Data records
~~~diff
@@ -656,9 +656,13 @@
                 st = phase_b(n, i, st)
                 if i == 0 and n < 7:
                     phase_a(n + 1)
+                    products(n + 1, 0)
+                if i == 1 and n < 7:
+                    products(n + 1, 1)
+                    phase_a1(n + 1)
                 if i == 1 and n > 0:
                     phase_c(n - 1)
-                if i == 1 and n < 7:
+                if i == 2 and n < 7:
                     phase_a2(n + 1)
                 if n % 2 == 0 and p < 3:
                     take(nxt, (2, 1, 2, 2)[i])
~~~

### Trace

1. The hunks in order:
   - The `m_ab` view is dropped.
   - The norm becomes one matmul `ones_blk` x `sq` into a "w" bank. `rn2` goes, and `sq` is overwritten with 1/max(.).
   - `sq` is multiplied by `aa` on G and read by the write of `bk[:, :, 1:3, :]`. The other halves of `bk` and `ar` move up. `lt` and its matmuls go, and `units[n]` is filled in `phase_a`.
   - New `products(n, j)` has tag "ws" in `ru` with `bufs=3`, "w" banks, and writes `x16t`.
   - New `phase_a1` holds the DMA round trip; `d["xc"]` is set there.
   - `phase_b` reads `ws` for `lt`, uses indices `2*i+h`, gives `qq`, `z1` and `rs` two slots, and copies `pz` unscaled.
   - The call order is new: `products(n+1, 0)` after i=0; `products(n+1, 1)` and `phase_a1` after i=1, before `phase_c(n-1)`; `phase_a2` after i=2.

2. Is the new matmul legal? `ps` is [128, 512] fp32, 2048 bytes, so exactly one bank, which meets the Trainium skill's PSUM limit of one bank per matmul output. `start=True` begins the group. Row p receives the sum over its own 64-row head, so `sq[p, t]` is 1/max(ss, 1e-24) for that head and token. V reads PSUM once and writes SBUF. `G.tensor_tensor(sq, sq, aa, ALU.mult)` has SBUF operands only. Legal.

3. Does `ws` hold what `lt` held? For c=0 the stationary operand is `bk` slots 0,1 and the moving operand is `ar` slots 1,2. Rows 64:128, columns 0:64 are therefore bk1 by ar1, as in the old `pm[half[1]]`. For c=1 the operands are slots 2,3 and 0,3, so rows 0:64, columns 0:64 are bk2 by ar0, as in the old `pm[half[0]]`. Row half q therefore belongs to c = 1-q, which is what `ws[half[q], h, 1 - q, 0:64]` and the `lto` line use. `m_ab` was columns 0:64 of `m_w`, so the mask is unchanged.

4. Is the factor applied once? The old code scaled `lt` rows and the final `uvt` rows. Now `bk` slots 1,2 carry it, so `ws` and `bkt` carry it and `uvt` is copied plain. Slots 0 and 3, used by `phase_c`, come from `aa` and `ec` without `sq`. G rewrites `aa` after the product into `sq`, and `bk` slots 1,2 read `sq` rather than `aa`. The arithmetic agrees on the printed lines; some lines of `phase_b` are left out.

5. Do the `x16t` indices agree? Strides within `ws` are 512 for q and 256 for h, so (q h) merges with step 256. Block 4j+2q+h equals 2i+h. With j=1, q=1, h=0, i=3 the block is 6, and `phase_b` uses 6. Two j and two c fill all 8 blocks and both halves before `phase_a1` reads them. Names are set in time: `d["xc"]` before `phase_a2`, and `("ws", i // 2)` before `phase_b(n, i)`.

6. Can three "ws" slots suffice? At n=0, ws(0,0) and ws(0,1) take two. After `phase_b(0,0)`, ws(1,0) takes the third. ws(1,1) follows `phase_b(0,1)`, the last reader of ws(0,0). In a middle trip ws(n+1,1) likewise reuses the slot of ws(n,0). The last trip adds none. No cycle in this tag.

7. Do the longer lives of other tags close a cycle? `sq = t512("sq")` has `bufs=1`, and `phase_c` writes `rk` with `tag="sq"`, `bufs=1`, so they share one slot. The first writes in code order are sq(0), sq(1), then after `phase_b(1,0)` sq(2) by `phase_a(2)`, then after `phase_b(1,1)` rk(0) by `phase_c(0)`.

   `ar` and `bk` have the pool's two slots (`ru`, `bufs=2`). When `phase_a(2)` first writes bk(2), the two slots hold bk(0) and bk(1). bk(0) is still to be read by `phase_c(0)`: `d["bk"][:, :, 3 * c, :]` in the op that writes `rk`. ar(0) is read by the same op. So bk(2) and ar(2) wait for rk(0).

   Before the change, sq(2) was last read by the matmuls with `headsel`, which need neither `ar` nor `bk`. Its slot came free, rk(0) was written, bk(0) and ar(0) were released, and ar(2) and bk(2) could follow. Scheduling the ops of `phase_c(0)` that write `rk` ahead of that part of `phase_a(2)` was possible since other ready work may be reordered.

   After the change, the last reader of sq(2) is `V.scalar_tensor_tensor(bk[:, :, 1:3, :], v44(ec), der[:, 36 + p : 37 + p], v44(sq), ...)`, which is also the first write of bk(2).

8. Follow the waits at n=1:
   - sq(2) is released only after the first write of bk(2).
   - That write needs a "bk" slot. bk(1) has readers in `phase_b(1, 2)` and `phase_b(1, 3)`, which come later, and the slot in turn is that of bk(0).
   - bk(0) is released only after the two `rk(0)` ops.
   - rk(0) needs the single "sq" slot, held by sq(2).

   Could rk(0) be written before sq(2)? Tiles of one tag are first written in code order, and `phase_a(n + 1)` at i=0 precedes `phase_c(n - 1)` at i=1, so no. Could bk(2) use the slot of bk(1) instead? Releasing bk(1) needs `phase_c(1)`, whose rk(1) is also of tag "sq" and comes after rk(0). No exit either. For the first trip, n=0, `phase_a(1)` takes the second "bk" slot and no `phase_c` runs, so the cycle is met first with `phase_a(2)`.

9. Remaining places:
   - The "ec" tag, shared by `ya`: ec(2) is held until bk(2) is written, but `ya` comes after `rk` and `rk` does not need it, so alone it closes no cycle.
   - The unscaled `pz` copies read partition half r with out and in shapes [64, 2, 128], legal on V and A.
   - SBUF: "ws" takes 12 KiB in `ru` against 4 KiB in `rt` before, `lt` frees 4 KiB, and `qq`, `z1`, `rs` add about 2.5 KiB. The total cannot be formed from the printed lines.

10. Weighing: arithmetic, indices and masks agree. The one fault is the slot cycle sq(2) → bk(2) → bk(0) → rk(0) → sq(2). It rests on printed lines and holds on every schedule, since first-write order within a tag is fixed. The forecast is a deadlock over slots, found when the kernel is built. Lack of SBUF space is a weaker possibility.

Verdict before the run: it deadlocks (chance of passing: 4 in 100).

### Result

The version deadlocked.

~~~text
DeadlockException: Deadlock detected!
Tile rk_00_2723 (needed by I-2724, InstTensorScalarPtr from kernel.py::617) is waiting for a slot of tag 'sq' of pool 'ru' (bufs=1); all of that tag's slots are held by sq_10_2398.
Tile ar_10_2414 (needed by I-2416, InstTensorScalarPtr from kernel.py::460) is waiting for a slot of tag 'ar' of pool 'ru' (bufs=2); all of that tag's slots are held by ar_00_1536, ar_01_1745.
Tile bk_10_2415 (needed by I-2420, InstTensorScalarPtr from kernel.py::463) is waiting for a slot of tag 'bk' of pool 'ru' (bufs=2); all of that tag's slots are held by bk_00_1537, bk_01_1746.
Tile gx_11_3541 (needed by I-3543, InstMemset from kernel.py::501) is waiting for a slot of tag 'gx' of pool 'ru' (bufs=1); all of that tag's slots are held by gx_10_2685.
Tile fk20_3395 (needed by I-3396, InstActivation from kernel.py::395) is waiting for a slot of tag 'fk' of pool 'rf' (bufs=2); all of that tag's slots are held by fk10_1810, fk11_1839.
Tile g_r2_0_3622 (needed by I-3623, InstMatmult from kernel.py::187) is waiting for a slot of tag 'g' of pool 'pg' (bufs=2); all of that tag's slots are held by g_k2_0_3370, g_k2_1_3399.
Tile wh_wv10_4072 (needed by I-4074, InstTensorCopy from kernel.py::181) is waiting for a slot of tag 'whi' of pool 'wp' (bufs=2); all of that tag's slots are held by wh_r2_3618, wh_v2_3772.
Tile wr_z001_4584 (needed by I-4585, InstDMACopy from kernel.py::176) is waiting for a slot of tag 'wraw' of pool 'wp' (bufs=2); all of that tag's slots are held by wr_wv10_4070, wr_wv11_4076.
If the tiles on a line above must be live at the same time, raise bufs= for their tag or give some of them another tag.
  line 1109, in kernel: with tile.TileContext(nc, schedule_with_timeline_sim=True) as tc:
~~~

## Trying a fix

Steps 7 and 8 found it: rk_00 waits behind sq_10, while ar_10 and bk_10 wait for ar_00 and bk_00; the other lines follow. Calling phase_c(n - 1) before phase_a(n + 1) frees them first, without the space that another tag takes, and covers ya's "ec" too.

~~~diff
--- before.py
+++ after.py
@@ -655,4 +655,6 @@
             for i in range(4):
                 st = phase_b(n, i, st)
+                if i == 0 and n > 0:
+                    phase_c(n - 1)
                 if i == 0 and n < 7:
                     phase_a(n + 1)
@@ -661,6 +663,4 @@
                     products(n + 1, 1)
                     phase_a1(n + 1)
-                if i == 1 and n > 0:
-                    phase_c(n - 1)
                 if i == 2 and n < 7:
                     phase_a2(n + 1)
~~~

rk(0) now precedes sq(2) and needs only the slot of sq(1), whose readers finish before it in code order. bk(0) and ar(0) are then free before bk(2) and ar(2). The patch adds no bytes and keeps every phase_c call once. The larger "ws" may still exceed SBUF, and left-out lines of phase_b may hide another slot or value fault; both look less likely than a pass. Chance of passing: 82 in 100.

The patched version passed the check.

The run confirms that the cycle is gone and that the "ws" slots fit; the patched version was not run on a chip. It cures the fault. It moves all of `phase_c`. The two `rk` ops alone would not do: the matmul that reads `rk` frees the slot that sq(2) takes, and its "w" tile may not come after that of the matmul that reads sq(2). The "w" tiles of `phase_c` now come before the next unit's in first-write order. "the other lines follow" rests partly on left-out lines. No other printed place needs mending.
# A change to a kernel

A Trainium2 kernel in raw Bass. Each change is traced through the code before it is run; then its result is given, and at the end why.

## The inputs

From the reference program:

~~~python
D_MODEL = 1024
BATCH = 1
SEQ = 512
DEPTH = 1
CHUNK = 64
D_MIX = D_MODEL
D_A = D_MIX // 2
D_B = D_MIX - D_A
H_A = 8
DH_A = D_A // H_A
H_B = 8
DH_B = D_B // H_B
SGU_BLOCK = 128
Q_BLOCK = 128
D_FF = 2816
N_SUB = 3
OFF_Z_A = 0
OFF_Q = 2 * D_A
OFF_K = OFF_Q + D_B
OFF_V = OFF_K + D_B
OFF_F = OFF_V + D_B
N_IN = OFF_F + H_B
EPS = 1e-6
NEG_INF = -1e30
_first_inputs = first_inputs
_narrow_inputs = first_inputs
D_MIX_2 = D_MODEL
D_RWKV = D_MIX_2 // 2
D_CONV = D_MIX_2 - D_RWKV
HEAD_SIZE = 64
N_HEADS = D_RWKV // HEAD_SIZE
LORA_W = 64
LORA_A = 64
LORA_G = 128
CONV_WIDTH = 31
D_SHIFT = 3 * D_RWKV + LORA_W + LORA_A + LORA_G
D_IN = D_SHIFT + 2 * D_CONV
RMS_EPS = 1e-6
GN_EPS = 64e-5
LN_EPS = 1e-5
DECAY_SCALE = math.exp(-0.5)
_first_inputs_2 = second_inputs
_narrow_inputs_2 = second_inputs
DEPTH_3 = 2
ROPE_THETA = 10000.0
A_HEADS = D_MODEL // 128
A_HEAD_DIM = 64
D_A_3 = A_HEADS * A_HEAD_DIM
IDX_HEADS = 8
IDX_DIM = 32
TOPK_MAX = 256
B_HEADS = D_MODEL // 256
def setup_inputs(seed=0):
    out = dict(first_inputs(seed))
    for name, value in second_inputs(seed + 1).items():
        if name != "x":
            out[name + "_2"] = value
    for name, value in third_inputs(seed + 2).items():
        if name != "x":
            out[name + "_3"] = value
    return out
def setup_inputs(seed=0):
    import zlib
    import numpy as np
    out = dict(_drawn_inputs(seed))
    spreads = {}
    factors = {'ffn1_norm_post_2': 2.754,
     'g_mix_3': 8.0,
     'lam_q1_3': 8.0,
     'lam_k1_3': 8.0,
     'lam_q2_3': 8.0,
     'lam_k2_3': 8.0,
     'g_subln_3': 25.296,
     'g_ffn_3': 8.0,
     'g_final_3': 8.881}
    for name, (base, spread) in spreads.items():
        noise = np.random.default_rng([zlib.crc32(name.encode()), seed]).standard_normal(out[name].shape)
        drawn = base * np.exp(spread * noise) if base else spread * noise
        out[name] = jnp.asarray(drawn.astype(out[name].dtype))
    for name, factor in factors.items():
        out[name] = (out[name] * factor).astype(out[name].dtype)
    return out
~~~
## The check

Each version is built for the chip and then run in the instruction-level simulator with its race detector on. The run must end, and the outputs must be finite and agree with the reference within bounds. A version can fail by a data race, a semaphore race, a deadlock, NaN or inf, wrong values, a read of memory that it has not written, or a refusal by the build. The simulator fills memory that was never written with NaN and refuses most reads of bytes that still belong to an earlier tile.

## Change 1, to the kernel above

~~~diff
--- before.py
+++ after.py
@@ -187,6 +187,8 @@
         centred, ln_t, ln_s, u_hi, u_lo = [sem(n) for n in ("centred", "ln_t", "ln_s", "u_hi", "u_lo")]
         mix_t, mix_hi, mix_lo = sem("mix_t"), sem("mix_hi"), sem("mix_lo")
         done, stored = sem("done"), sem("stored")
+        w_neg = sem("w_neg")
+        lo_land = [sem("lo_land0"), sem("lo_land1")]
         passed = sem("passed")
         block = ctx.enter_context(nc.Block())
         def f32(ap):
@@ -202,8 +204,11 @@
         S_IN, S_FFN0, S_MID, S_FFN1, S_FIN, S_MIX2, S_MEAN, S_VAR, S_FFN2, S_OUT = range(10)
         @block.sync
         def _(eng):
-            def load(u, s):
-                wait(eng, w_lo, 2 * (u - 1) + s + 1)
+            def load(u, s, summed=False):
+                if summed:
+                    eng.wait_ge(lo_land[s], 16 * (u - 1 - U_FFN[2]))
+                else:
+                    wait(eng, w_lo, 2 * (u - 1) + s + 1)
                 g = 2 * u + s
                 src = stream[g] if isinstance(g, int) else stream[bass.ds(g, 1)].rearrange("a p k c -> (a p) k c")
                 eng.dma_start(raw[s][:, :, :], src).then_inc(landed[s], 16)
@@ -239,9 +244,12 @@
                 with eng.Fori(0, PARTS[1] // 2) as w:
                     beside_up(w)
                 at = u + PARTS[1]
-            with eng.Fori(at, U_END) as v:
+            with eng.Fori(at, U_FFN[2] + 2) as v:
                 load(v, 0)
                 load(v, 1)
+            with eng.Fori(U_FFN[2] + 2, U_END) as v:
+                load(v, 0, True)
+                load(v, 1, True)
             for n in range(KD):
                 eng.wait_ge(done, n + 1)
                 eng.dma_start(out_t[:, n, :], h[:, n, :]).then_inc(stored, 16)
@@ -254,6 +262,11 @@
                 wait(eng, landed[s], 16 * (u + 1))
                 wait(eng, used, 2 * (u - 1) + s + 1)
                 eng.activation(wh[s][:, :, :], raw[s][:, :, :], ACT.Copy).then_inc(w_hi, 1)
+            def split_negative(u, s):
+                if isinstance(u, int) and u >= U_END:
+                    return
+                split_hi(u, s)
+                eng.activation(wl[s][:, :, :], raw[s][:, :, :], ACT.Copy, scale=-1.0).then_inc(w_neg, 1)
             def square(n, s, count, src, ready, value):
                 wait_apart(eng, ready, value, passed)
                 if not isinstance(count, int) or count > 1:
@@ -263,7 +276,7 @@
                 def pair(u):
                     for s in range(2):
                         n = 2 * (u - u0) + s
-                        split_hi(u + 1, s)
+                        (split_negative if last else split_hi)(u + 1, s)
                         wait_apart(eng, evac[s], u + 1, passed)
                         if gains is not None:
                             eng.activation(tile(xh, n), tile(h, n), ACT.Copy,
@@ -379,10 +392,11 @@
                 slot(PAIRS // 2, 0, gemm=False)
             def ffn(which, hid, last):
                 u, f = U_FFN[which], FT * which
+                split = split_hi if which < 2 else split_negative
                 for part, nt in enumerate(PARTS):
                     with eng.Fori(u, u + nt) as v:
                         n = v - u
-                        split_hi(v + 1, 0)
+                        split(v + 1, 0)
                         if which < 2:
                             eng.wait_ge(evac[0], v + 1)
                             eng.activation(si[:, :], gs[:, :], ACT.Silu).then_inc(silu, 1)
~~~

> **Activity**: Set down only the lines above that fall between the line holding "4. Is the factor" and the line holding "6. Can three", inclusive, keeping each exact.

> **Task response**:
4. Is the factor applied once? The old code scaled `lt` rows and the final `uvt` rows. Now `bk` slots 1,2 carry it, so `ws` and `bkt` carry it and `uvt` is copied plain. Slots 0 and 3, used by `phase_c`, come from `aa` and `ec` without `sq`. G rewrites `aa` after the product into `sq`, and `bk` slots 1,2 read `sq` rather than `aa`. The arithmetic agrees on the printed lines; some lines of `phase_b` are left out.

5. Do the `x16t` indices agree? Strides within `ws` are 512 for q and 256 for h, so (q h) merges with step 256. Block 4j+2q+h equals 2i+h. With j=1, q=1, h=0, i=3 the block is 6, and `phase_b` uses 6. Two j and two c fill all 8 blocks and both halves before `phase_a1` reads them. Names are set in time: `d["xc"]` before `phase_a2`, and `("ws", i // 2)` before `phase_b(n, i)`.

6. Can three "ws" slots suffice? At n=0, ws(0,0) and ws(0,1) take two. After `phase_b(0,0)`, ws(1,0) takes the third. ws(1,1) follows `phase_b(0,1)`, the last reader of ws(0,0). In a middle trip ws(n+1,1) likewise reuses the slot of ws(n,0). The last trip adds none. No cycle in this tag.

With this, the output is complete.